▸ **Data**:
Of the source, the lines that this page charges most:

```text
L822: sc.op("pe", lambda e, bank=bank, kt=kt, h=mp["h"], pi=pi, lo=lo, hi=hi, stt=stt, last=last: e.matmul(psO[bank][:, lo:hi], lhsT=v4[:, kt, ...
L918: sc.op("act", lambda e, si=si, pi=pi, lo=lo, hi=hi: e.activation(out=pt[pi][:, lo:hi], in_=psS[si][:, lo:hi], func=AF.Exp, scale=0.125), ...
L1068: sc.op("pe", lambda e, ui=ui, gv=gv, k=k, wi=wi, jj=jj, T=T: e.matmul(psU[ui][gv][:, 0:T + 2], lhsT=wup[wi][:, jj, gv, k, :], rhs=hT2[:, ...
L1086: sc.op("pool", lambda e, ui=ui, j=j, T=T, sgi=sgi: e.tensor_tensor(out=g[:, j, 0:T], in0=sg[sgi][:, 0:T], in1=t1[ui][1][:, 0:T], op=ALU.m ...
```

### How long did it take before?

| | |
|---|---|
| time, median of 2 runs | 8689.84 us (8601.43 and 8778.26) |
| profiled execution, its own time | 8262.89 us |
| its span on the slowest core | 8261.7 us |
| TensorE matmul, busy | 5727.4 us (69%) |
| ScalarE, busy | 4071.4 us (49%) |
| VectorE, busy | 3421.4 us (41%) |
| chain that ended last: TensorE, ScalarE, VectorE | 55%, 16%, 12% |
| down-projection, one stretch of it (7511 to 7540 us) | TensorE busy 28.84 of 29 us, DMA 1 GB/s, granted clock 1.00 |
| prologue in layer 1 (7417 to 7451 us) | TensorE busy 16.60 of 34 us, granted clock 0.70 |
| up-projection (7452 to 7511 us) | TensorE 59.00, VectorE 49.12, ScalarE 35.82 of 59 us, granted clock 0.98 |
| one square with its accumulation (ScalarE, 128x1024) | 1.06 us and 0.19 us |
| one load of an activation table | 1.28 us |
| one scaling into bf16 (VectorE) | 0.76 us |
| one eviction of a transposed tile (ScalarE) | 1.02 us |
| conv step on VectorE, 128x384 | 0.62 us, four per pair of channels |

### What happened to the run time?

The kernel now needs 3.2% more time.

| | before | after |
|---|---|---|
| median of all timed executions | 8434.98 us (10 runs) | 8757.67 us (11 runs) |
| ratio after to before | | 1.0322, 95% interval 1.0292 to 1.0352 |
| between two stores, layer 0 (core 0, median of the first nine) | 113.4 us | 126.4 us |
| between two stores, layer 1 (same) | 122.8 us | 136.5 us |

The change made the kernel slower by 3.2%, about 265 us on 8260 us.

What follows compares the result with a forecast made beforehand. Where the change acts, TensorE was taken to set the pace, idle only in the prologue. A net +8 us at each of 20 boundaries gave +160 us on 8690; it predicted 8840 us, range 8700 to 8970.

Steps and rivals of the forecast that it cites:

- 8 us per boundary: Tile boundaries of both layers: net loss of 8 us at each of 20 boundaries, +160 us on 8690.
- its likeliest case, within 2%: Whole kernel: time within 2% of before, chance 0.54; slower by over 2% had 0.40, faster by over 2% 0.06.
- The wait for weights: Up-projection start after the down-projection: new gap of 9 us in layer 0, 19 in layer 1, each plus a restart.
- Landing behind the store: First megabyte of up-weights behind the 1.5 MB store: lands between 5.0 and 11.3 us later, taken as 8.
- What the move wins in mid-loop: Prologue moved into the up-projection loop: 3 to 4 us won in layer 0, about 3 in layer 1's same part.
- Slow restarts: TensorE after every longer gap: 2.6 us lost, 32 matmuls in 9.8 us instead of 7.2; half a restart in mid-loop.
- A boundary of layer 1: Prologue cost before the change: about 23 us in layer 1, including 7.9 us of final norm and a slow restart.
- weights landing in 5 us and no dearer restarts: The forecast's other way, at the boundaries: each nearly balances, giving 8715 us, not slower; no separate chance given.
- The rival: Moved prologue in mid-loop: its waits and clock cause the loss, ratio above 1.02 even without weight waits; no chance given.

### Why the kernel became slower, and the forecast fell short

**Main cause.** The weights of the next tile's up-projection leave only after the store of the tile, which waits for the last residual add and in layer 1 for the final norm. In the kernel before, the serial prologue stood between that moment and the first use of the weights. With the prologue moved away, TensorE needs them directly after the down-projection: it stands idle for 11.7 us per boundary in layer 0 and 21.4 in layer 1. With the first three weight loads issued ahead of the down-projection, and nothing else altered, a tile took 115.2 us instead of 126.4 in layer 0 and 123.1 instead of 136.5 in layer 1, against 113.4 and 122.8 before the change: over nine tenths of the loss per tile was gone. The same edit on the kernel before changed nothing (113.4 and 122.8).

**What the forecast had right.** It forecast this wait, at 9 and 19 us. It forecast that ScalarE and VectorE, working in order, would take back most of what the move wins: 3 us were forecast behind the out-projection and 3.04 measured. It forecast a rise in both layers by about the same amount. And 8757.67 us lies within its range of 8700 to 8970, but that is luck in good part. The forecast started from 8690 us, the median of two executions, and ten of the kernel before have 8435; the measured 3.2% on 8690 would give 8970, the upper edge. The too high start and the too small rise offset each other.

▸ **Aim of the exercise**:
Pull out the lines above in which the word "same" appears.

▸ **Output for this task**:
| between two stores, layer 1 (same) | 122.8 us | 136.5 us |
- What the move wins in mid-loop: Prologue moved into the up-projection loop: 3 to 4 us won in layer 0, about 3 in layer 1's same part.
**Main cause.** The weights of the next tile's up-projection leave only after the store of the tile, which waits for the last residual add and in layer 1 for the final norm. In the kernel before, the serial prologue stood between that moment and the first use of the weights. With the prologue moved away, TensorE needs them directly after the down-projection: it stands idle for 11.7 us per boundary in layer 0 and 21.4 in layer 1. With the first three weight loads issued ahead of the down-projection, and nothing else altered, a tile took 115.2 us instead of 126.4 in layer 0 and 123.1 instead of 136.5 in layer 1, against 113.4 and 122.8 before the change: over nine tenths of the loss per tile was gone. The same edit on the kernel before changed nothing (113.4 and 122.8).
**What the forecast had right.** It forecast this wait, at 9 and 19 us. It forecast that ScalarE and VectorE, working in order, would take back most of what the move wins: 3 us were forecast behind the out-projection and 3.04 measured. It forecast a rise in both layers by about the same amount. And 8757.67 us lies within its range of 8700 to 8970, but that is luck in good part. The forecast started from 8690 us, the median of two executions, and ten of the kernel before have 8435; the measured 3.2% on 8690 would give 8970, the upper edge. The too high start and the too small rise offset each other.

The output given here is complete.